### Dataset excerpts
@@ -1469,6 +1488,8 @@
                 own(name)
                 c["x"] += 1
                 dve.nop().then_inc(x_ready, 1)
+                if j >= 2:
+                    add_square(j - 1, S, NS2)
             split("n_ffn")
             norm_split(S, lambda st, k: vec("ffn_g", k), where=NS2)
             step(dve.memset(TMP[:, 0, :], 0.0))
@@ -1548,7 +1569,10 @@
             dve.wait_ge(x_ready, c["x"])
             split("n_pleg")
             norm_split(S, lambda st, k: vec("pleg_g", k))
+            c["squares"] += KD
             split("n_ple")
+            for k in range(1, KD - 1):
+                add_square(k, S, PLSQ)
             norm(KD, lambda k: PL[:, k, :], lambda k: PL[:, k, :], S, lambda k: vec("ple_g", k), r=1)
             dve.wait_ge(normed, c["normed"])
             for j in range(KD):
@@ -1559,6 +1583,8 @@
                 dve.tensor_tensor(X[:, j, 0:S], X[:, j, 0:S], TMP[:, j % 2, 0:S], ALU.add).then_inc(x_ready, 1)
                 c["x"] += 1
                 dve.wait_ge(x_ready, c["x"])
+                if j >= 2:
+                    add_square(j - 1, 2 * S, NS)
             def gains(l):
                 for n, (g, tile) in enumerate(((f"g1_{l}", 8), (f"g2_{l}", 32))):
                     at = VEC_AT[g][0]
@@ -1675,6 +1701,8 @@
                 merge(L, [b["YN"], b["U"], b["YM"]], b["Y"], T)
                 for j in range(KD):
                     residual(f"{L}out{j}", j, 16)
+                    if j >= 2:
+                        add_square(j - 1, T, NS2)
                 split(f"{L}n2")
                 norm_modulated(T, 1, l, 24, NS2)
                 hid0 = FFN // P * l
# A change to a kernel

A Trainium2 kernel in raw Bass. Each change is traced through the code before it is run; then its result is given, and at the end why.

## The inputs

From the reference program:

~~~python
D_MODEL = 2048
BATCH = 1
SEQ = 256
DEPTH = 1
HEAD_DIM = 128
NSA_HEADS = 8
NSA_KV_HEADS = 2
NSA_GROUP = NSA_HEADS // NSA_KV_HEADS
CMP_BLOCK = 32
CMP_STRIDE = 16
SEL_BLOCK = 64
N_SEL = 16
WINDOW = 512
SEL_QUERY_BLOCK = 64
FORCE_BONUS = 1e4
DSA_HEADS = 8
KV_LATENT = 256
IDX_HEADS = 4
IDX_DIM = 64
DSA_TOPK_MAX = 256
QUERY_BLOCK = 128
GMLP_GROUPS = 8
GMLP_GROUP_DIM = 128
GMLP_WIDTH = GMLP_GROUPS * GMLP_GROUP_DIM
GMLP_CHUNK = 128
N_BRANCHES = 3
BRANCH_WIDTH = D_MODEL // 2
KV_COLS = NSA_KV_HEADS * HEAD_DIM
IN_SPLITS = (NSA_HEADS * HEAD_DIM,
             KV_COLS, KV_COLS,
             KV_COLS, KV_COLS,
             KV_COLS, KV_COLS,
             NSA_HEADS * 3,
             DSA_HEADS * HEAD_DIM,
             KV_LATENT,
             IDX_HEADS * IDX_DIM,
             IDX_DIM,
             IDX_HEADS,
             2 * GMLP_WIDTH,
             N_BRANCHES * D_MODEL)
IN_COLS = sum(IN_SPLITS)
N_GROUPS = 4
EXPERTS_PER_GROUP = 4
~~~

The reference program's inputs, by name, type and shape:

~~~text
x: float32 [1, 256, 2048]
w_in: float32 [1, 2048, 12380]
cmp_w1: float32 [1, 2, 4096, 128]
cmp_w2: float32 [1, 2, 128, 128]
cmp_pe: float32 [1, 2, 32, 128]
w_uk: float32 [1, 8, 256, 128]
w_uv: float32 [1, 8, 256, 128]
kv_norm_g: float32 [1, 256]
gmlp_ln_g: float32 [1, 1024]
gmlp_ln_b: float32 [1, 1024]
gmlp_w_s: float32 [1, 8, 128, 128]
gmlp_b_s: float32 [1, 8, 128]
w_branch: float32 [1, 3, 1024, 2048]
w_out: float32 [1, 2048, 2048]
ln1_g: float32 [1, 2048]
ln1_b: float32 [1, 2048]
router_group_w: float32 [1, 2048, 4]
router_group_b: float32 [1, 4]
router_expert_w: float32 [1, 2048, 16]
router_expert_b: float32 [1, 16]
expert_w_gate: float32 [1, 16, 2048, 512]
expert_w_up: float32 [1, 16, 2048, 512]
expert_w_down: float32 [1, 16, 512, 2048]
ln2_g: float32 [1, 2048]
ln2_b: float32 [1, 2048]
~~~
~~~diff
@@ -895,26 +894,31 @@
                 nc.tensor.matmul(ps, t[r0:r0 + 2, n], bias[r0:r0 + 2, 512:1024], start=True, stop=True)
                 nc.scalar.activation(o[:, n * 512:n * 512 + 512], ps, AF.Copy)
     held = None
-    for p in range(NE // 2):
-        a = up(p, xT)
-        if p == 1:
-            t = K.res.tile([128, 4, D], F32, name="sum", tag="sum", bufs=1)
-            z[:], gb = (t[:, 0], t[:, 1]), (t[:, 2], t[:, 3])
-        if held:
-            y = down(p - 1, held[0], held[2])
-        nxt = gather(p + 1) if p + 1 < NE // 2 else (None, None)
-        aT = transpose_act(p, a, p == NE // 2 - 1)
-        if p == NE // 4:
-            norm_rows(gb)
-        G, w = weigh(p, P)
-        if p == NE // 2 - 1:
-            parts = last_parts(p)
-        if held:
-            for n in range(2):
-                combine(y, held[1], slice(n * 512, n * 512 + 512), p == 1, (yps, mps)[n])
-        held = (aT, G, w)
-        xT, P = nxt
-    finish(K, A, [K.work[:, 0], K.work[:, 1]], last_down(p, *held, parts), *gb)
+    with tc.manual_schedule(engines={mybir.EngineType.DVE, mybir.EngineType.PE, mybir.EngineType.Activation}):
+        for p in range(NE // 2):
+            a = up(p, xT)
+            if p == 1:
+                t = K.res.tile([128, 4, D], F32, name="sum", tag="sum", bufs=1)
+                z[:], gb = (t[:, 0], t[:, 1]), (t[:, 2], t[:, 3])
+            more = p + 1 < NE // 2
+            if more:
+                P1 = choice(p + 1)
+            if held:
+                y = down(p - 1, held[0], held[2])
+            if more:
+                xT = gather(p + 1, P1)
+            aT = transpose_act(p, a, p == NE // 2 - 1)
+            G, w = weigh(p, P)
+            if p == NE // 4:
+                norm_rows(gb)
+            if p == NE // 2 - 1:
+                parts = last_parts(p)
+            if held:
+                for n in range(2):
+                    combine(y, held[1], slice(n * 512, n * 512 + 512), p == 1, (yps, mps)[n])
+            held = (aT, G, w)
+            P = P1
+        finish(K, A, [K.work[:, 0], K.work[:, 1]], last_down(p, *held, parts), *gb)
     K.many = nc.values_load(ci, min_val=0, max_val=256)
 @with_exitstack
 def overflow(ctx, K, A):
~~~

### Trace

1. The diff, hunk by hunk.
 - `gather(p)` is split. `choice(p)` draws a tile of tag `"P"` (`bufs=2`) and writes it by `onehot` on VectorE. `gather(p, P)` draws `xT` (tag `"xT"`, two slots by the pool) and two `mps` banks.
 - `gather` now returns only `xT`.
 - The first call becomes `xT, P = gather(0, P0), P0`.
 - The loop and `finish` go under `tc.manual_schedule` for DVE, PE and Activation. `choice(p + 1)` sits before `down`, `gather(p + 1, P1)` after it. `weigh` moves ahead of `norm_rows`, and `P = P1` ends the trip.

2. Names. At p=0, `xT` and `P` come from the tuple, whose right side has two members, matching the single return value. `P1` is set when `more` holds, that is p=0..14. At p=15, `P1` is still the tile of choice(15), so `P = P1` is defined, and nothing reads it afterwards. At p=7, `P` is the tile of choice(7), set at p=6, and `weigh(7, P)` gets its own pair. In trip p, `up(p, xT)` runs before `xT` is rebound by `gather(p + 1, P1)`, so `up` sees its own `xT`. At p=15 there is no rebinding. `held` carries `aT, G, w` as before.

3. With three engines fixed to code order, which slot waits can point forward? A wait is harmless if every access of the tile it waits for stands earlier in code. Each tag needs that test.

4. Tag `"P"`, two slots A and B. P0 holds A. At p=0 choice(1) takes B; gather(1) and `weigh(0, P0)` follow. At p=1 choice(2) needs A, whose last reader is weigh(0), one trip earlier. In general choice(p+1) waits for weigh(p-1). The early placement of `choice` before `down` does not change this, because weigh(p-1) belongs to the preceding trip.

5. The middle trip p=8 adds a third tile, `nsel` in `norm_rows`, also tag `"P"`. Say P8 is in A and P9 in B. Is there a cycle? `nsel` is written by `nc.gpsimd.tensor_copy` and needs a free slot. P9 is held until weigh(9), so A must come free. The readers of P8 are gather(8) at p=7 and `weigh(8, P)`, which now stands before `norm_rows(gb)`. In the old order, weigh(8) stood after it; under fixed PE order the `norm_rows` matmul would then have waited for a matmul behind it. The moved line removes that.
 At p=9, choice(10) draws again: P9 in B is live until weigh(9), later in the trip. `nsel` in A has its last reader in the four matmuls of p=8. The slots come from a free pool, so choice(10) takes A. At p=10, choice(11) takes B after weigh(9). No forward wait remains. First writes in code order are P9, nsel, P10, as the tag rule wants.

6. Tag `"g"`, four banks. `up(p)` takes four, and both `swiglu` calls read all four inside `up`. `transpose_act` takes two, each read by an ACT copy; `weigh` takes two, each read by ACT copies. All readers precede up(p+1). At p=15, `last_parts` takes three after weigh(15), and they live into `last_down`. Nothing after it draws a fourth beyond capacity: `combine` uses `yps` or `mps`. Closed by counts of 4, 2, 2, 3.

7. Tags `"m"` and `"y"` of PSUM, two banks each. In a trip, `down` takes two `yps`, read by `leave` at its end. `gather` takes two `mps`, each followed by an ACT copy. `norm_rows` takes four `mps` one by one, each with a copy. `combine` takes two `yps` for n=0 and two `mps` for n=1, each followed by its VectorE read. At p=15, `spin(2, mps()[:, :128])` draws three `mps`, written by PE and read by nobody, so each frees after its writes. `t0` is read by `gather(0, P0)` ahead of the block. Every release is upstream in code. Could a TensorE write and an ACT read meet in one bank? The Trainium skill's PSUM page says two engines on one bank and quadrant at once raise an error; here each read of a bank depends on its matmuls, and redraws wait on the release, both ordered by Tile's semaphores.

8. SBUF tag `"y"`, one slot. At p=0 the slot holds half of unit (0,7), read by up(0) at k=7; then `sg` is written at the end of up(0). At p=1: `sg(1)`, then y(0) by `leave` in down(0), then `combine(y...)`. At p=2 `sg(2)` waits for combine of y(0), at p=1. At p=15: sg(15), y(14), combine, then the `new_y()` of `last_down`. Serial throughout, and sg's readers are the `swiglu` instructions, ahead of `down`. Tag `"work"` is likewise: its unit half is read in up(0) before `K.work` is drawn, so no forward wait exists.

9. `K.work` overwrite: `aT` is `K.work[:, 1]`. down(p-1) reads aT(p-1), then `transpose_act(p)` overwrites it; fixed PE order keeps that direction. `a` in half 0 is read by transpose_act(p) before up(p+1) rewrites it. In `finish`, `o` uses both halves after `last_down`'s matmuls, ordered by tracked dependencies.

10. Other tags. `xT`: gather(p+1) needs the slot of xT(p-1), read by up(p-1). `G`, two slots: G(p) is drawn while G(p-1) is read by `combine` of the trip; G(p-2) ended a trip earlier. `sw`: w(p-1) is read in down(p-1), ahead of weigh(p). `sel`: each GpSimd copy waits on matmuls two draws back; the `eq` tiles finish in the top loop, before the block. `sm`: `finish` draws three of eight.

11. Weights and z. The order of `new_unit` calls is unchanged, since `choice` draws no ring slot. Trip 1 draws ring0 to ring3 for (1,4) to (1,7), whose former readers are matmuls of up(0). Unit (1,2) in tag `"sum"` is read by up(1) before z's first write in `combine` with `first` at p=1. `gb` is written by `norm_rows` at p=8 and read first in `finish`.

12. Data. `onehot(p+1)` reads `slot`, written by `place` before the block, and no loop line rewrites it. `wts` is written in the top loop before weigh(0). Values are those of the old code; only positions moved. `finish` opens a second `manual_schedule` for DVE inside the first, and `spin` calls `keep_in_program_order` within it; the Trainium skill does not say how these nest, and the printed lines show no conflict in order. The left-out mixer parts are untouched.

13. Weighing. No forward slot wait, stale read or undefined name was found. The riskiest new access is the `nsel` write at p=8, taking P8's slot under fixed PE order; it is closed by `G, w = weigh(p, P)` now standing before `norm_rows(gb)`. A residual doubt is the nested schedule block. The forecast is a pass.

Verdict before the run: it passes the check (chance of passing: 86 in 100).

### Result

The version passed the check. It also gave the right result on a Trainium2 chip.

### Exercise goal
Wherever a line of the listing above contains the string "check", copy that line.

### Output of the task
Verdict before the run: it passes the check (chance of passing: 86 in 100).
The version passed the check. It also gave the right result on a Trainium2 chip.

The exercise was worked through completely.